--- What is needed ---
Begin at the line below that has "start at 8." and stop after the line that has "- Pool: loading". Please restate only those lines, word for word.

---------- Given information

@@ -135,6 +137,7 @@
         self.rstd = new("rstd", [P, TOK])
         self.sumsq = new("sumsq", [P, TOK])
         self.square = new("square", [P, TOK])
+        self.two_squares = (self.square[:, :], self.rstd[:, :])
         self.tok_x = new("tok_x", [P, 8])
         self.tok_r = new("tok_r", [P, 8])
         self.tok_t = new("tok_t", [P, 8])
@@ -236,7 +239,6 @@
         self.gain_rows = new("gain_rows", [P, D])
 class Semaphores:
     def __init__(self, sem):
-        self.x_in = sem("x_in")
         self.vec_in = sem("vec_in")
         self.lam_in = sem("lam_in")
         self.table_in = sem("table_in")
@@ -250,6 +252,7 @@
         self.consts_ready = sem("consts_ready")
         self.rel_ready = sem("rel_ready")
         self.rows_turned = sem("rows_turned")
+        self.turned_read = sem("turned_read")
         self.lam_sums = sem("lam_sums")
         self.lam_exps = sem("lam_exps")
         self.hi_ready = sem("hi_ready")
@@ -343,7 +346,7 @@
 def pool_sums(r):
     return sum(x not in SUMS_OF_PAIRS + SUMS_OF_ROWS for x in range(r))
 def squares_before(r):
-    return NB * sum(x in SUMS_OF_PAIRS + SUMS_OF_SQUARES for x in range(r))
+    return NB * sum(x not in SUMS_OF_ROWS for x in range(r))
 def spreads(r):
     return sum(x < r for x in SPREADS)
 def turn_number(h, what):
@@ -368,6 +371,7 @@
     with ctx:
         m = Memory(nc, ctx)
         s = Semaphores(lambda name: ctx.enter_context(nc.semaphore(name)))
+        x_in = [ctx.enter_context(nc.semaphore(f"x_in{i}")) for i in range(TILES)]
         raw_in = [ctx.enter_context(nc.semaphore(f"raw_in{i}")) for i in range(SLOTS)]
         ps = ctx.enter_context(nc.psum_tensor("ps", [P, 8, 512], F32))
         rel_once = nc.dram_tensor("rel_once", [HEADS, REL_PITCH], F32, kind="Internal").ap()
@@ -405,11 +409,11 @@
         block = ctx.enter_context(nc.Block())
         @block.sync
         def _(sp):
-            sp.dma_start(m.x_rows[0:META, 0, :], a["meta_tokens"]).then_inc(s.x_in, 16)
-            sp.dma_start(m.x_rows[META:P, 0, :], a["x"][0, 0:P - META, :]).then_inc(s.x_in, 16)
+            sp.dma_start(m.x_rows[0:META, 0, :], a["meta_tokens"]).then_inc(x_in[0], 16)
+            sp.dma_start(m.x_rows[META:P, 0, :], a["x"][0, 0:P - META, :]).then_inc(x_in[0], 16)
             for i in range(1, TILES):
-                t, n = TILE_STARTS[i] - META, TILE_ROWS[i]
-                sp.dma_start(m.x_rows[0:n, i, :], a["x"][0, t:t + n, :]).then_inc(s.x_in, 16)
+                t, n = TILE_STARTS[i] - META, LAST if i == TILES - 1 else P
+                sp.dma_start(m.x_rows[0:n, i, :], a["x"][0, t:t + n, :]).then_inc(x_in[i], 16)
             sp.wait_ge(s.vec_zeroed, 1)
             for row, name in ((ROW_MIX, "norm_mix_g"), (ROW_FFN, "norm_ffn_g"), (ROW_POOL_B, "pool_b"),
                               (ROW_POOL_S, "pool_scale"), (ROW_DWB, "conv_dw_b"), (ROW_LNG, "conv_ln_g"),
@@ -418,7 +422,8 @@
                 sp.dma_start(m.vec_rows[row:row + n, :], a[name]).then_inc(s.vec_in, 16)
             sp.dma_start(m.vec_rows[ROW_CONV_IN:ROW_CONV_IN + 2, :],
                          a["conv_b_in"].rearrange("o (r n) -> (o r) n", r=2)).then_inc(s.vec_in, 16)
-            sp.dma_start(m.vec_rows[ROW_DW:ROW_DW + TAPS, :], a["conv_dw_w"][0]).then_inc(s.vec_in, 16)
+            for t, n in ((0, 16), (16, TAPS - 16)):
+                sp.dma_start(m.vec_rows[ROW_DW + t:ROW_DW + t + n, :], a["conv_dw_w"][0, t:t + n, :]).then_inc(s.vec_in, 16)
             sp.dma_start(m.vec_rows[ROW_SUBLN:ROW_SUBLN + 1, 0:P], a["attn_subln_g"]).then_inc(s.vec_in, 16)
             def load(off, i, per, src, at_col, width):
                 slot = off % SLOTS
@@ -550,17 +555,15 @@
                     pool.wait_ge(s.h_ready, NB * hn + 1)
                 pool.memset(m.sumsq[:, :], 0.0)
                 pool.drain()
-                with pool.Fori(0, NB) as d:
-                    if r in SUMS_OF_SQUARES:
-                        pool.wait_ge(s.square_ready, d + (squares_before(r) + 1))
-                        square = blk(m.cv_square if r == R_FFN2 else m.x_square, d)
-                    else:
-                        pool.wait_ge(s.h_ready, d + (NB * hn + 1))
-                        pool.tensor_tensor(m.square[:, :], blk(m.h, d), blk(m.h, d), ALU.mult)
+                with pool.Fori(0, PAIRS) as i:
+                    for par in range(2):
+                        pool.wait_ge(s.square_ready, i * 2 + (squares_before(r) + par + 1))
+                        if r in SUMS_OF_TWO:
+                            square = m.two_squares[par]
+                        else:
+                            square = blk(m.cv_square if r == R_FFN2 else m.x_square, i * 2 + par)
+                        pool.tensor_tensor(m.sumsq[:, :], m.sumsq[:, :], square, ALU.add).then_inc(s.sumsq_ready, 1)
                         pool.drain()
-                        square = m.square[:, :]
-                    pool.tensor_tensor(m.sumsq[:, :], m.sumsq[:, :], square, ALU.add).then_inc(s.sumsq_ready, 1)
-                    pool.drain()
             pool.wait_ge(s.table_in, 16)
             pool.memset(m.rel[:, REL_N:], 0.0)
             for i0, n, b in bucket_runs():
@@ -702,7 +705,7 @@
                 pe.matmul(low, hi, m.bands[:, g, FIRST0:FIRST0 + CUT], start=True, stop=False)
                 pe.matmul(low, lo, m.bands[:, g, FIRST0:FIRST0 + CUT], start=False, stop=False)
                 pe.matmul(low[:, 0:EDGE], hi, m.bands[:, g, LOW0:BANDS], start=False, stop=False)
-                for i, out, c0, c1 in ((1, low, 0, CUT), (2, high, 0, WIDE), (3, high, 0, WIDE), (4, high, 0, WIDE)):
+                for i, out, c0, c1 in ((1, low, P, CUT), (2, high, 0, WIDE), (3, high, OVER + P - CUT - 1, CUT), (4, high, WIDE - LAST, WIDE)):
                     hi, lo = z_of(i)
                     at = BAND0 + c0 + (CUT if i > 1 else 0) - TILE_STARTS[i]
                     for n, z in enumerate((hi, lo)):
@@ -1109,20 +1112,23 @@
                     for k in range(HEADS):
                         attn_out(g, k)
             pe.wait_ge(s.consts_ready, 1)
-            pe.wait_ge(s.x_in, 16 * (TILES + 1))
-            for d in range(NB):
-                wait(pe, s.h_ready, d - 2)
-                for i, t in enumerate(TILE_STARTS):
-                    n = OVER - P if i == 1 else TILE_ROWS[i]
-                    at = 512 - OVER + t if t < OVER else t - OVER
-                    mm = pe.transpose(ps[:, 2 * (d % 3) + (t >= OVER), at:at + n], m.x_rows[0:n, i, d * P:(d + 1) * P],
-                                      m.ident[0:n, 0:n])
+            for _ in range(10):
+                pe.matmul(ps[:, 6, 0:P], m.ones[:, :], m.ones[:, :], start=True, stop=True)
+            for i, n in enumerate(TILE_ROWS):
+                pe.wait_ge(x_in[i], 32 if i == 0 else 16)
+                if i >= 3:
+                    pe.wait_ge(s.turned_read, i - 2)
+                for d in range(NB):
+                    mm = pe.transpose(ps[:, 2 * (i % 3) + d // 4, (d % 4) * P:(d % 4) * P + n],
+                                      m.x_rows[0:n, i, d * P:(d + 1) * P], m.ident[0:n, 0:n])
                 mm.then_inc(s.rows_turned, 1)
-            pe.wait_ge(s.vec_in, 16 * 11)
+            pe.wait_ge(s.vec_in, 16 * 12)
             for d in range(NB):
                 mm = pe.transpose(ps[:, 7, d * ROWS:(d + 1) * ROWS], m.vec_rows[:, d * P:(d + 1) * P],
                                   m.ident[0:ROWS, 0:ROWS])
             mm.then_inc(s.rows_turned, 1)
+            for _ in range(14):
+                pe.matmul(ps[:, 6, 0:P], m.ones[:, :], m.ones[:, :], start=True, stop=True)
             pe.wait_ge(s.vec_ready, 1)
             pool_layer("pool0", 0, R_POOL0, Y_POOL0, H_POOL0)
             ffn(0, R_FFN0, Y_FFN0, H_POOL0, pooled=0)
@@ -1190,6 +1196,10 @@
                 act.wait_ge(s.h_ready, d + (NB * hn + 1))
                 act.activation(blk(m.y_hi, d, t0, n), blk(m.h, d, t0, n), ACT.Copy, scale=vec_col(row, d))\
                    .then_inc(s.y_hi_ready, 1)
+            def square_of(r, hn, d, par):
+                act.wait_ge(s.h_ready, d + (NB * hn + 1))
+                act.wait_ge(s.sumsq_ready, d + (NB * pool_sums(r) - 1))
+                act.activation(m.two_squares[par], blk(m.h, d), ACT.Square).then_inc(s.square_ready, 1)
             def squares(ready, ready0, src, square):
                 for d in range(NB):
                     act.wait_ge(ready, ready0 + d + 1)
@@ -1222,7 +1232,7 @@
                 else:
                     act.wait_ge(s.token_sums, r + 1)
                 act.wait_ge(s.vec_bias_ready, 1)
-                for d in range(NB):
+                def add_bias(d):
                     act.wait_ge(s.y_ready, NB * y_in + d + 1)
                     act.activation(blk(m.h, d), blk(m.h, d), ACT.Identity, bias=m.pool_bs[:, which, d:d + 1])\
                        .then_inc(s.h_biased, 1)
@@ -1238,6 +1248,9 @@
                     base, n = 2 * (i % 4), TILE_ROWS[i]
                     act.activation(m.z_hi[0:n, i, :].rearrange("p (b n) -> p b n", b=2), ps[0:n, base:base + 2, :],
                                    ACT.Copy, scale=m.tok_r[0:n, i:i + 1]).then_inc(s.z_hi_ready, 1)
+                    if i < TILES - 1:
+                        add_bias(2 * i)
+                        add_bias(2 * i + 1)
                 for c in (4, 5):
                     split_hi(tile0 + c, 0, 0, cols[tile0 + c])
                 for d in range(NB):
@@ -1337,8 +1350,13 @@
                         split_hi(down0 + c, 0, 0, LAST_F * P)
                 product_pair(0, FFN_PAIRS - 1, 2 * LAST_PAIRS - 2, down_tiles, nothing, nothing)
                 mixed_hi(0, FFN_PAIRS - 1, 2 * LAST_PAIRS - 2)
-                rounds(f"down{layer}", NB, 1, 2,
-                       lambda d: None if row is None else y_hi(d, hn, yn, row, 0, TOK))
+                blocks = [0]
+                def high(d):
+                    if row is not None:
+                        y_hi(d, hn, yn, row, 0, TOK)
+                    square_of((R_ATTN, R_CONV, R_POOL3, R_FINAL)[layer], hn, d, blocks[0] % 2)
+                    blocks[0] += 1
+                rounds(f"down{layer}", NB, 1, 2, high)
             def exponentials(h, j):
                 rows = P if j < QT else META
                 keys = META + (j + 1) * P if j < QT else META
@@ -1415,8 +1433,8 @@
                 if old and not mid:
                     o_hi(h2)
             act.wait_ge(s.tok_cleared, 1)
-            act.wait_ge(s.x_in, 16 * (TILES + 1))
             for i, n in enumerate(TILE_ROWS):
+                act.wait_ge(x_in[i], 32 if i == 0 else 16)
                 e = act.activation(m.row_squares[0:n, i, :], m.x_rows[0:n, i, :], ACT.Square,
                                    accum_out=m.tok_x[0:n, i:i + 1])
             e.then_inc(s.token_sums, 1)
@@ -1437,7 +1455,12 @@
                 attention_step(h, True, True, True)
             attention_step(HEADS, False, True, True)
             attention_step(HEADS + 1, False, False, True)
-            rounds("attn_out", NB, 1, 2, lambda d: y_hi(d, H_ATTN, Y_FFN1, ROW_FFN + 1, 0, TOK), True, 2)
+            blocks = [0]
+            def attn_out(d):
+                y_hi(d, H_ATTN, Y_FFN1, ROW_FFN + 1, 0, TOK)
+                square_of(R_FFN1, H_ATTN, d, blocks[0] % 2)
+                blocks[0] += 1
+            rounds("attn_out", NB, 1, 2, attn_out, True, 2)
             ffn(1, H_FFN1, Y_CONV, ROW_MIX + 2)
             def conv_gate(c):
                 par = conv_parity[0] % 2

--------------------
---------- Given information

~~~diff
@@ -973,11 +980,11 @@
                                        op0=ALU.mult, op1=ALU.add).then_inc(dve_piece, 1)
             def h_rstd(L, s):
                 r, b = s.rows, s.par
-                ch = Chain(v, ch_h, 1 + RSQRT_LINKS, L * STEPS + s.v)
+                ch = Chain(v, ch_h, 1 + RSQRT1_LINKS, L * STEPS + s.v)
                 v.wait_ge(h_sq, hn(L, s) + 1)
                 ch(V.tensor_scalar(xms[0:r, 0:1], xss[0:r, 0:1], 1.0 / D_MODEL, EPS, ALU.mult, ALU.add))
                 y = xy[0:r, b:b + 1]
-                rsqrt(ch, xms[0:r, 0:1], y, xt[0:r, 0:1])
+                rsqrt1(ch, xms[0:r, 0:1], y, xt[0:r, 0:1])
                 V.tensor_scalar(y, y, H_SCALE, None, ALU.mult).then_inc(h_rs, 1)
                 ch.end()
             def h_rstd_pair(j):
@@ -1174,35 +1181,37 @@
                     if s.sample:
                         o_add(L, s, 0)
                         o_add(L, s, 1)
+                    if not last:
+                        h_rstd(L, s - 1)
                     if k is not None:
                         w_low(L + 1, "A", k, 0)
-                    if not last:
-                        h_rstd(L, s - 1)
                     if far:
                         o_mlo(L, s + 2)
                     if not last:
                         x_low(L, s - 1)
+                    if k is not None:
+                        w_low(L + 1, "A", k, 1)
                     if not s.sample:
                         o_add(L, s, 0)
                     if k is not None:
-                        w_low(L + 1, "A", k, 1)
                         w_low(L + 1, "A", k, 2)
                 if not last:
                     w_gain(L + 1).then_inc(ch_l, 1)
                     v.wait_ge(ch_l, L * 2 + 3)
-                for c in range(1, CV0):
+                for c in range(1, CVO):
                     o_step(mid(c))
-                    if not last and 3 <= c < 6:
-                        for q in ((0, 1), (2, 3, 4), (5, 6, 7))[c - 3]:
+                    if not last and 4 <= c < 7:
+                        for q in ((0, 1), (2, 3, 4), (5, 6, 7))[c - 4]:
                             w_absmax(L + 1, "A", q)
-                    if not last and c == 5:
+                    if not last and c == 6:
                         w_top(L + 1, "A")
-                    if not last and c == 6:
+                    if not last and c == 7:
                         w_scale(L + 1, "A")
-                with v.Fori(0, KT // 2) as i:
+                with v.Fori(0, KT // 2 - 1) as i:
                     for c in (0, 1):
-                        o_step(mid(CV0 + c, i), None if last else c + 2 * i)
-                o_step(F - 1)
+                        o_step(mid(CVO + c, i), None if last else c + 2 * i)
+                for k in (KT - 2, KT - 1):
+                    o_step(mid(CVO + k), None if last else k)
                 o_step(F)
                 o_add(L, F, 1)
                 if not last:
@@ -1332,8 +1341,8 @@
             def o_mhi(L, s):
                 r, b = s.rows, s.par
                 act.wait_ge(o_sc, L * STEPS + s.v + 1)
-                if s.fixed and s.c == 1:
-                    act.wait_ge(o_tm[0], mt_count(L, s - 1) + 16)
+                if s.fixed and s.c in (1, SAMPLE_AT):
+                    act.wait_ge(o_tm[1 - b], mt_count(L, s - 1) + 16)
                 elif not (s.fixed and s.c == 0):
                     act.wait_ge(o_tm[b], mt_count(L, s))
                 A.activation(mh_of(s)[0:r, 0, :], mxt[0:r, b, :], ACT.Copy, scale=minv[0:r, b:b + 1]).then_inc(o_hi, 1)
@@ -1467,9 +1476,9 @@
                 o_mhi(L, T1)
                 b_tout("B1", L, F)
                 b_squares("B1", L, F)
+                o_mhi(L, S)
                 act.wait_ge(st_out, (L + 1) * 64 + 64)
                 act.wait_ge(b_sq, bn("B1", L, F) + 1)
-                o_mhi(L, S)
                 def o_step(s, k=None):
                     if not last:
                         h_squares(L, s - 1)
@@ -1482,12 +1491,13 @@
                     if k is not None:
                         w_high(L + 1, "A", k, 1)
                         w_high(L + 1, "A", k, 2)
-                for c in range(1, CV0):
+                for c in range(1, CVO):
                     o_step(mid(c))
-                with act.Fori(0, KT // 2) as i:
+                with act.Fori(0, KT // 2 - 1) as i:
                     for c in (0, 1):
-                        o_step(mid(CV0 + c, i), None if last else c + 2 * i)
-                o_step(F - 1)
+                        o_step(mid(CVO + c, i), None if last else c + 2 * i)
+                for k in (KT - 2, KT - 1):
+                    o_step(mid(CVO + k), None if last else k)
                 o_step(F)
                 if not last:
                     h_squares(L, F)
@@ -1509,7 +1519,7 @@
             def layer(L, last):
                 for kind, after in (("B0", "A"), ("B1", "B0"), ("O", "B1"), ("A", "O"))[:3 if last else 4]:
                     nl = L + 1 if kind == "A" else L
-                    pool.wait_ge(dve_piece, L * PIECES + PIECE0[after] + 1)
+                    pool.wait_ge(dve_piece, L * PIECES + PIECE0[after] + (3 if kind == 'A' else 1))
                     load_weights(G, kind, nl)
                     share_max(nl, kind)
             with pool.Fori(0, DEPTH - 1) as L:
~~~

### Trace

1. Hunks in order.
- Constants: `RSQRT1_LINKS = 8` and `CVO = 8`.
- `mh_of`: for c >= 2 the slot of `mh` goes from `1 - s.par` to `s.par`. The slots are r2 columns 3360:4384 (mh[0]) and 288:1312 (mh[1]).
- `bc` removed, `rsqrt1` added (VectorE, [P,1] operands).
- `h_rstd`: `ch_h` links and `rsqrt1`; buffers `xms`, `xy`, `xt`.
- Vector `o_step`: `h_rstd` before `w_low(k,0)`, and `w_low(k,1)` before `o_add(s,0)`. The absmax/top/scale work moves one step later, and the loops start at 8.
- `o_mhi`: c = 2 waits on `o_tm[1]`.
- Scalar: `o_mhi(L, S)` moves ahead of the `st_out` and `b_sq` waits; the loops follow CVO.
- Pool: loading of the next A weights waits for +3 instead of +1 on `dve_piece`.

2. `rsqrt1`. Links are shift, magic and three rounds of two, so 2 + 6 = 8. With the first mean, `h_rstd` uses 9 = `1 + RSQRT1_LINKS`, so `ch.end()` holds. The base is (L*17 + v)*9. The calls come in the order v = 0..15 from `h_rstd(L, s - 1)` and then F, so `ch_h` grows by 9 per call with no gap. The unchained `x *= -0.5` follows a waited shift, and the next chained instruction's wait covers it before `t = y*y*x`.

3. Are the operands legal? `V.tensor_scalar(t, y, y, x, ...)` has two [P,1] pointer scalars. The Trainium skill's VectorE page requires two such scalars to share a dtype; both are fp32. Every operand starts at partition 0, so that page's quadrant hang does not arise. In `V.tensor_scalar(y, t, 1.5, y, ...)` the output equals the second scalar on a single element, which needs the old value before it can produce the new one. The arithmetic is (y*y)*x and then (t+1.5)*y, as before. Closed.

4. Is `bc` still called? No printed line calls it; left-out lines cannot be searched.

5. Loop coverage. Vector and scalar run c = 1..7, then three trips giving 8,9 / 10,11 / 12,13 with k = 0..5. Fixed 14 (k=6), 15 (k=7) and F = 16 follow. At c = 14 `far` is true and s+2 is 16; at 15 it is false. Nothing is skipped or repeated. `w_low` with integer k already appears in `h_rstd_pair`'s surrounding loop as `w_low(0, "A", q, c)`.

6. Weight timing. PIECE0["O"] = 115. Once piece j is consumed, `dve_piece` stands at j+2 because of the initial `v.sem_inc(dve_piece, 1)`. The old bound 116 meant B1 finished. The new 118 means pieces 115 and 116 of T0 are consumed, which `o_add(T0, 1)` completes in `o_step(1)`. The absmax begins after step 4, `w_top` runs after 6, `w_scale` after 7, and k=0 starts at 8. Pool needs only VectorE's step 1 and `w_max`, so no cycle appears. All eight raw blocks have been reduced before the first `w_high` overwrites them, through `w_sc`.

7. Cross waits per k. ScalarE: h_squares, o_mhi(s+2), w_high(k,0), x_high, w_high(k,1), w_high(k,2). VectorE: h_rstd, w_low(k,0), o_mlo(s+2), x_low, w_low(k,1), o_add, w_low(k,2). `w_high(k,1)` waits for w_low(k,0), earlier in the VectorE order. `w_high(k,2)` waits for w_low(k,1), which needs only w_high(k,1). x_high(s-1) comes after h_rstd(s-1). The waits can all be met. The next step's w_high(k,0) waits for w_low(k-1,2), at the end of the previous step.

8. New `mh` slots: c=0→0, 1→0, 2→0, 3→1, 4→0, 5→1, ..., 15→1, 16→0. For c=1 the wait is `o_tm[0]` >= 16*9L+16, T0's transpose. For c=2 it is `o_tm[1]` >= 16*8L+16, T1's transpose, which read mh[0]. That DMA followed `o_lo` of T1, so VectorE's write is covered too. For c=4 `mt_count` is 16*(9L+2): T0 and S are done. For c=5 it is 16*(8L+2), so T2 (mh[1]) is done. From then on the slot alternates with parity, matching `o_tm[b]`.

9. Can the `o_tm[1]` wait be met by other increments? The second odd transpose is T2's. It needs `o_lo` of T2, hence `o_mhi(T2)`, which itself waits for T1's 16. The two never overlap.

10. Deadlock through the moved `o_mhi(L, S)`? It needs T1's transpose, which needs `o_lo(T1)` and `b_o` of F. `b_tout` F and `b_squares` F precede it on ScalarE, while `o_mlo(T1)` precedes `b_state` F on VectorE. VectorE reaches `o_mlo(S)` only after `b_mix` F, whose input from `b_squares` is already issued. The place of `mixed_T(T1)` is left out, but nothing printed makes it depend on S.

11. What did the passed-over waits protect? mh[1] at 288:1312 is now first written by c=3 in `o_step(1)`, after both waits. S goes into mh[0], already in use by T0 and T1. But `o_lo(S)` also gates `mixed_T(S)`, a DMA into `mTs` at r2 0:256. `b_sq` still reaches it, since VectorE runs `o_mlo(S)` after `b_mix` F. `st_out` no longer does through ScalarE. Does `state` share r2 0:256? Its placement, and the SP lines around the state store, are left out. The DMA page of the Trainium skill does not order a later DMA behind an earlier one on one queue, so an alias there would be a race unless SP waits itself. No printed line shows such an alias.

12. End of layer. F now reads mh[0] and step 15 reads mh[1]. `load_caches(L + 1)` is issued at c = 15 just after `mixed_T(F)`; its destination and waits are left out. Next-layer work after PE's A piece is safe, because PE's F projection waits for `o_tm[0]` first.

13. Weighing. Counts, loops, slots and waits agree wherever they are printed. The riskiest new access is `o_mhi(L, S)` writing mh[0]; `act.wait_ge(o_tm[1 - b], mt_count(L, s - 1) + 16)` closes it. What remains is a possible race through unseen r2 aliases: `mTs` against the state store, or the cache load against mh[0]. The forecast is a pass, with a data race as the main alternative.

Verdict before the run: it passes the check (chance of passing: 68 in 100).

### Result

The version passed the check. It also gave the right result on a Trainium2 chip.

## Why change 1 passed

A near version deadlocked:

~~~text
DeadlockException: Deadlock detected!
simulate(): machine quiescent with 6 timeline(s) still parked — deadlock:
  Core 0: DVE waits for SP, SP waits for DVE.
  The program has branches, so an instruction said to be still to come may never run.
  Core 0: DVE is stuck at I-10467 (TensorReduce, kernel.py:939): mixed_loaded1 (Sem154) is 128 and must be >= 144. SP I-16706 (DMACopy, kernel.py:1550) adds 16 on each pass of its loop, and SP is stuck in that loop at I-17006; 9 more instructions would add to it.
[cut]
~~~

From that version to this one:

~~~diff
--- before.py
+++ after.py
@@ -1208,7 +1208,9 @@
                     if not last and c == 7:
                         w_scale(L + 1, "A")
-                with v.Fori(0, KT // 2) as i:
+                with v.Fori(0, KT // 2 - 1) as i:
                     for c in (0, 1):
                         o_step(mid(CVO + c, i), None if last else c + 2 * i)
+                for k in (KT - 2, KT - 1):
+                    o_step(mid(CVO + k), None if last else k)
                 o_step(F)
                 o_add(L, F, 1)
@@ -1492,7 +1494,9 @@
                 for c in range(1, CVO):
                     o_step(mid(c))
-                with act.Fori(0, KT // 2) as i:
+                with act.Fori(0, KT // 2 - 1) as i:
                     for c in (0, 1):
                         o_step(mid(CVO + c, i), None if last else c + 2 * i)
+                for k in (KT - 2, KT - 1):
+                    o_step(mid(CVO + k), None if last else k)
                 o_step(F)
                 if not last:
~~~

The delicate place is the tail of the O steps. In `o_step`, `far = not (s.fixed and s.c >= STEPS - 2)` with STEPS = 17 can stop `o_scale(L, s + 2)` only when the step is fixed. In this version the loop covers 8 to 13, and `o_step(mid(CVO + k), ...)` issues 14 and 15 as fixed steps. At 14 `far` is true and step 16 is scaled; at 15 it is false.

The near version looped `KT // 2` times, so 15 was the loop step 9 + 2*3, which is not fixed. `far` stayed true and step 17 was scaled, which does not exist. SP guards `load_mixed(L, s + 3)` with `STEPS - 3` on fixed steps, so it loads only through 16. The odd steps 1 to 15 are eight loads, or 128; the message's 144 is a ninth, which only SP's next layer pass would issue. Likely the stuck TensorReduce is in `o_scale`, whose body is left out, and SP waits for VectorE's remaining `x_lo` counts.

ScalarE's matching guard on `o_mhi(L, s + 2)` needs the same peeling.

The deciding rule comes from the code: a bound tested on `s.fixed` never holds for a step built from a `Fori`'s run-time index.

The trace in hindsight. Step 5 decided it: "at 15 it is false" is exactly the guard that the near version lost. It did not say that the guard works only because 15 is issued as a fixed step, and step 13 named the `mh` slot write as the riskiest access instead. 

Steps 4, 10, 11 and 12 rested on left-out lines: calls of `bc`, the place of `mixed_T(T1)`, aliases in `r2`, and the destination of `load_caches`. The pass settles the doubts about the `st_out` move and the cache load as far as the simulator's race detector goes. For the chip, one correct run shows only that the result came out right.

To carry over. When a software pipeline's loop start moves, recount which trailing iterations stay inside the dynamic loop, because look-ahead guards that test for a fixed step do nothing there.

--------------------

--- Finished task ---
- Vector `o_step`: `h_rstd` before `w_low(k,0)`, and `w_low(k,1)` before `o_add(s,0)`. The absmax/top/scale work moves one step later, and the loops start at 8.
- `o_mhi`: c = 2 waits on `o_tm[1]`.
- Scalar: `o_mhi(L, S)` moves ahead of the `st_out` and `b_sq` waits; the loops follow CVO.
- Pool: loading of the next A weights waits for +3 instead of +1 on `dve_piece`.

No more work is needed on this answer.